Each entry should be duplicated exactly, with no line missing.
+++ Records for this exercise +++
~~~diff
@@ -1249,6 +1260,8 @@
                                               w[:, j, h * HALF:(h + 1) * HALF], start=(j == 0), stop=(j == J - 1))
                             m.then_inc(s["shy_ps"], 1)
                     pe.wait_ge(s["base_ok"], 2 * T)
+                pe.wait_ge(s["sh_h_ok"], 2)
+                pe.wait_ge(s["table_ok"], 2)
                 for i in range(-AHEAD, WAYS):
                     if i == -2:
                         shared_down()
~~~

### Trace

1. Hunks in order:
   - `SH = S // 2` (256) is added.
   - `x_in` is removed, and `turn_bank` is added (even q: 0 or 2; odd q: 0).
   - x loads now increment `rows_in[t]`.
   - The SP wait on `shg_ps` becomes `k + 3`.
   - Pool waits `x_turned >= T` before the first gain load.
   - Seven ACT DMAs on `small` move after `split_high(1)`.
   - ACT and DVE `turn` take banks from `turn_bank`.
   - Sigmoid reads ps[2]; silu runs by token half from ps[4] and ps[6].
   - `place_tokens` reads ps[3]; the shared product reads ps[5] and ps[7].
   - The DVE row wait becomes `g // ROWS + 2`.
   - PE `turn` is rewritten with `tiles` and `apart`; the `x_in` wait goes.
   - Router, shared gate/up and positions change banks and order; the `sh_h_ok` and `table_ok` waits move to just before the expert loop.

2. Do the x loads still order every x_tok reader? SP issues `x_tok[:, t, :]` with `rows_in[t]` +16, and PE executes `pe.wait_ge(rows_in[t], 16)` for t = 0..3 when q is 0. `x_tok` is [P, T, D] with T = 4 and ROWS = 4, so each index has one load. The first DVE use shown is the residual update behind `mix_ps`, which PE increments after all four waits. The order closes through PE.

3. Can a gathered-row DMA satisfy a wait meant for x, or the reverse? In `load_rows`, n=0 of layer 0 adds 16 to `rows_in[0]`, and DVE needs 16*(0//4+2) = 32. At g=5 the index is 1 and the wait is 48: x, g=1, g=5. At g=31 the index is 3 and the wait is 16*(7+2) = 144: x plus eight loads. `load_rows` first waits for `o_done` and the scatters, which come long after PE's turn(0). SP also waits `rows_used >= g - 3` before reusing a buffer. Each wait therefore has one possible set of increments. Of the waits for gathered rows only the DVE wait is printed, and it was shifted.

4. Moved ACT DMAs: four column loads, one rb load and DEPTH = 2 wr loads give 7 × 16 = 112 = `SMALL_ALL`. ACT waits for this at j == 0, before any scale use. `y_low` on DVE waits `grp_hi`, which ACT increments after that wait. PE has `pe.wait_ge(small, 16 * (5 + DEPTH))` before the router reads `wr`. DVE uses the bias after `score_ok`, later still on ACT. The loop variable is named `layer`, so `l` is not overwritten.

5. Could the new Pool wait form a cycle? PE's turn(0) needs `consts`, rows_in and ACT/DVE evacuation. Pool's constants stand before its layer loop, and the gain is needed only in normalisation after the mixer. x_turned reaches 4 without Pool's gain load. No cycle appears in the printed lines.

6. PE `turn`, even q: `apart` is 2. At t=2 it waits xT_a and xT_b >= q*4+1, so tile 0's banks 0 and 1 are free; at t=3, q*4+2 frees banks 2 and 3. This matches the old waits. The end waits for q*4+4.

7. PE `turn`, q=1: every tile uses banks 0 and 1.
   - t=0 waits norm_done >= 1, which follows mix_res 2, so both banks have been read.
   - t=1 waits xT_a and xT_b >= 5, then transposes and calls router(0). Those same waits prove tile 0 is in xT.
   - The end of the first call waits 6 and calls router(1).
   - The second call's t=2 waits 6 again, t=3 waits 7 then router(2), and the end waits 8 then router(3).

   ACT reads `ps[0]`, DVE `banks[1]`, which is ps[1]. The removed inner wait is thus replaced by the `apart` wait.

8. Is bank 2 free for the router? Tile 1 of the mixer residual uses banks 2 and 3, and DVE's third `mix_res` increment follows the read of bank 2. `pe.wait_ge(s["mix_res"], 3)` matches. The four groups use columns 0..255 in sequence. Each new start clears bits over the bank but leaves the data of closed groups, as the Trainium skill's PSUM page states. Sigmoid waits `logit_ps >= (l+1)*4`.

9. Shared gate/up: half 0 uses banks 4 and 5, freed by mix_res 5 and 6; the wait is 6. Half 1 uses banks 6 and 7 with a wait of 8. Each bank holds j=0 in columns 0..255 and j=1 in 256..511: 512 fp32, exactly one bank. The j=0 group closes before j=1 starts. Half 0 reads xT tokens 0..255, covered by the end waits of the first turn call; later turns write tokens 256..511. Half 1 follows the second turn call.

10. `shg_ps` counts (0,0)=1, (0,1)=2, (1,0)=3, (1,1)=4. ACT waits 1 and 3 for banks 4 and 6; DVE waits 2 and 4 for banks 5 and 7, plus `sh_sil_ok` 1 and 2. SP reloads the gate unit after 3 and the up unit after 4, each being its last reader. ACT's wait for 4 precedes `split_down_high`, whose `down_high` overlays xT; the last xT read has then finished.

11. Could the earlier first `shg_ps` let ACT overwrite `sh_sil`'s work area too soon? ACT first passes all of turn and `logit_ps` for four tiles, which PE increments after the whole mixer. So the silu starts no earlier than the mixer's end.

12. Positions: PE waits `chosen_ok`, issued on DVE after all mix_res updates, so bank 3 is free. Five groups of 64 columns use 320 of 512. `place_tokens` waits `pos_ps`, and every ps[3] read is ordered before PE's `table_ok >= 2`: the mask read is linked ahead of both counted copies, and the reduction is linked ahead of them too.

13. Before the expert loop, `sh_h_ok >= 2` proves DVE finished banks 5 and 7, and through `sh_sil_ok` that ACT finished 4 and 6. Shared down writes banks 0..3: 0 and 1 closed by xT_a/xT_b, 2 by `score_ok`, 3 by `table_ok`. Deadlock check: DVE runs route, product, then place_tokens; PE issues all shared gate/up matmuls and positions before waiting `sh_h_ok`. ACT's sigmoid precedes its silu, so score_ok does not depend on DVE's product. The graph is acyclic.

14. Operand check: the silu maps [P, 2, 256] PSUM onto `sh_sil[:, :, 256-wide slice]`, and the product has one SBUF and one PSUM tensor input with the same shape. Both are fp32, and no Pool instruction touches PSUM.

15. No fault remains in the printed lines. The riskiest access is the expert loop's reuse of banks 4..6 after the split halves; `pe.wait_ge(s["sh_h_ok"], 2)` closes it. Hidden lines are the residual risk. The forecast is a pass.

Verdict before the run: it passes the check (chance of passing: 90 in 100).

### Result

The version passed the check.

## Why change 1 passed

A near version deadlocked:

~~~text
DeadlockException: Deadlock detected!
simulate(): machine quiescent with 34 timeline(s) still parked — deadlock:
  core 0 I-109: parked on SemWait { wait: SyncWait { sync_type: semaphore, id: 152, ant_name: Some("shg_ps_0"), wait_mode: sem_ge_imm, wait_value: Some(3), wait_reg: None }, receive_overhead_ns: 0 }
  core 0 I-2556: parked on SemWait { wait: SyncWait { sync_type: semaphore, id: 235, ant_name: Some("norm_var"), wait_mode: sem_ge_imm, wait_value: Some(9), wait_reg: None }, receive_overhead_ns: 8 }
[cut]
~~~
+++
■ Result for this exercise ■
~~~diff
@@ -1249,6 +1260,8 @@
                                               w[:, j, h * HALF:(h + 1) * HALF], start=(j == 0), stop=(j == J - 1))
                             m.then_inc(s["shy_ps"], 1)
                     pe.wait_ge(s["base_ok"], 2 * T)
+                pe.wait_ge(s["sh_h_ok"], 2)
+                pe.wait_ge(s["table_ok"], 2)
                 for i in range(-AHEAD, WAYS):
                     if i == -2:
                         shared_down()
~~~

### Trace

1. Hunks in order:
   - `SH = S // 2` (256) is added.
   - `x_in` is removed, and `turn_bank` is added (even q: 0 or 2; odd q: 0).
   - x loads now increment `rows_in[t]`.
   - The SP wait on `shg_ps` becomes `k + 3`.
   - Pool waits `x_turned >= T` before the first gain load.
   - Seven ACT DMAs on `small` move after `split_high(1)`.
   - ACT and DVE `turn` take banks from `turn_bank`.
   - Sigmoid reads ps[2]; silu runs by token half from ps[4] and ps[6].
   - `place_tokens` reads ps[3]; the shared product reads ps[5] and ps[7].
   - The DVE row wait becomes `g // ROWS + 2`.
   - PE `turn` is rewritten with `tiles` and `apart`; the `x_in` wait goes.
   - Router, shared gate/up and positions change banks and order; the `sh_h_ok` and `table_ok` waits move to just before the expert loop.

2. Do the x loads still order every x_tok reader? SP issues `x_tok[:, t, :]` with `rows_in[t]` +16, and PE executes `pe.wait_ge(rows_in[t], 16)` for t = 0..3 when q is 0. `x_tok` is [P, T, D] with T = 4 and ROWS = 4, so each index has one load. The first DVE use shown is the residual update behind `mix_ps`, which PE increments after all four waits. The order closes through PE.

3. Can a gathered-row DMA satisfy a wait meant for x, or the reverse? In `load_rows`, n=0 of layer 0 adds 16 to `rows_in[0]`, and DVE needs 16*(0//4+2) = 32. At g=5 the index is 1 and the wait is 48: x, g=1, g=5. At g=31 the index is 3 and the wait is 16*(7+2) = 144: x plus eight loads. `load_rows` first waits for `o_done` and the scatters, which come long after PE's turn(0). SP also waits `rows_used >= g - 3` before reusing a buffer. Each wait therefore has one possible set of increments. Of the waits for gathered rows only the DVE wait is printed, and it was shifted.

4. Moved ACT DMAs: four column loads, one rb load and DEPTH = 2 wr loads give 7 × 16 = 112 = `SMALL_ALL`. ACT waits for this at j == 0, before any scale use. `y_low` on DVE waits `grp_hi`, which ACT increments after that wait. PE has `pe.wait_ge(small, 16 * (5 + DEPTH))` before the router reads `wr`. DVE uses the bias after `score_ok`, later still on ACT. The loop variable is named `layer`, so `l` is not overwritten.

5. Could the new Pool wait form a cycle? PE's turn(0) needs `consts`, rows_in and ACT/DVE evacuation. Pool's constants stand before its layer loop, and the gain is needed only in normalisation after the mixer. x_turned reaches 4 without Pool's gain load. No cycle appears in the printed lines.

6. PE `turn`, even q: `apart` is 2. At t=2 it waits xT_a and xT_b >= q*4+1, so tile 0's banks 0 and 1 are free; at t=3, q*4+2 frees banks 2 and 3. This matches the old waits. The end waits for q*4+4.

7. PE `turn`, q=1: every tile uses banks 0 and 1.
   - t=0 waits norm_done >= 1, which follows mix_res 2, so both banks have been read.
   - t=1 waits xT_a and xT_b >= 5, then transposes and calls router(0). Those same waits prove tile 0 is in xT.
   - The end of the first call waits 6 and calls router(1).
   - The second call's t=2 waits 6 again, t=3 waits 7 then router(2), and the end waits 8 then router(3).

   ACT reads `ps[0]`, DVE `banks[1]`, which is ps[1]. The removed inner wait is thus replaced by the `apart` wait.

8. Is bank 2 free for the router? Tile 1 of the mixer residual uses banks 2 and 3, and DVE's third `mix_res` increment follows the read of bank 2. `pe.wait_ge(s["mix_res"], 3)` matches. The four groups use columns 0..255 in sequence. Each new start clears bits over the bank but leaves the data of closed groups, as the Trainium skill's PSUM page states. Sigmoid waits `logit_ps >= (l+1)*4`.

9. Shared gate/up: half 0 uses banks 4 and 5, freed by mix_res 5 and 6; the wait is 6. Half 1 uses banks 6 and 7 with a wait of 8. Each bank holds j=0 in columns 0..255 and j=1 in 256..511: 512 fp32, exactly one bank. The j=0 group closes before j=1 starts. Half 0 reads xT tokens 0..255, covered by the end waits of the first turn call; later turns write tokens 256..511. Half 1 follows the second turn call.

10. `shg_ps` counts (0,0)=1, (0,1)=2, (1,0)=3, (1,1)=4. ACT waits 1 and 3 for banks 4 and 6; DVE waits 2 and 4 for banks 5 and 7, plus `sh_sil_ok` 1 and 2. SP reloads the gate unit after 3 and the up unit after 4, each being its last reader. ACT's wait for 4 precedes `split_down_high`, whose `down_high` overlays xT; the last xT read has then finished.

11. Could the earlier first `shg_ps` let ACT overwrite `sh_sil`'s work area too soon? ACT first passes all of turn and `logit_ps` for four tiles, which PE increments after the whole mixer. So the silu starts no earlier than the mixer's end.

12. Positions: PE waits `chosen_ok`, issued on DVE after all mix_res updates, so bank 3 is free. Five groups of 64 columns use 320 of 512. `place_tokens` waits `pos_ps`, and every ps[3] read is ordered before PE's `table_ok >= 2`: the mask read is linked ahead of both counted copies, and the reduction is linked ahead of them too.

13. Before the expert loop, `sh_h_ok >= 2` proves DVE finished banks 5 and 7, and through `sh_sil_ok` that ACT finished 4 and 6. Shared down writes banks 0..3: 0 and 1 closed by xT_a/xT_b, 2 by `score_ok`, 3 by `table_ok`. Deadlock check: DVE runs route, product, then place_tokens; PE issues all shared gate/up matmuls and positions before waiting `sh_h_ok`. ACT's sigmoid precedes its silu, so score_ok does not depend on DVE's product. The graph is acyclic.

14. Operand check: the silu maps [P, 2, 256] PSUM onto `sh_sil[:, :, 256-wide slice]`, and the product has one SBUF and one PSUM tensor input with the same shape. Both are fp32, and no Pool instruction touches PSUM.

15. No fault remains in the printed lines. The riskiest access is the expert loop's reuse of banks 4..6 after the split halves; `pe.wait_ge(s["sh_h_ok"], 2)` closes it. Hidden lines are the residual risk. The forecast is a pass.

Verdict before the run: it passes the check (chance of passing: 90 in 100).

### Result

The version passed the check.

## Why change 1 passed

A near version deadlocked:

~~~text
DeadlockException: Deadlock detected!
simulate(): machine quiescent with 34 timeline(s) still parked — deadlock:
  core 0 I-109: parked on SemWait { wait: SyncWait { sync_type: semaphore, id: 152, ant_name: Some("shg_ps_0"), wait_mode: sem_ge_imm, wait_value: Some(3), wait_reg: None }, receive_overhead_ns: 0 }
  core 0 I-2556: parked on SemWait { wait: SyncWait { sync_type: semaphore, id: 235, ant_name: Some("norm_var"), wait_mode: sem_ge_imm, wait_value: Some(9), wait_reg: None }, receive_overhead_ns: 8 }
[cut]
~~~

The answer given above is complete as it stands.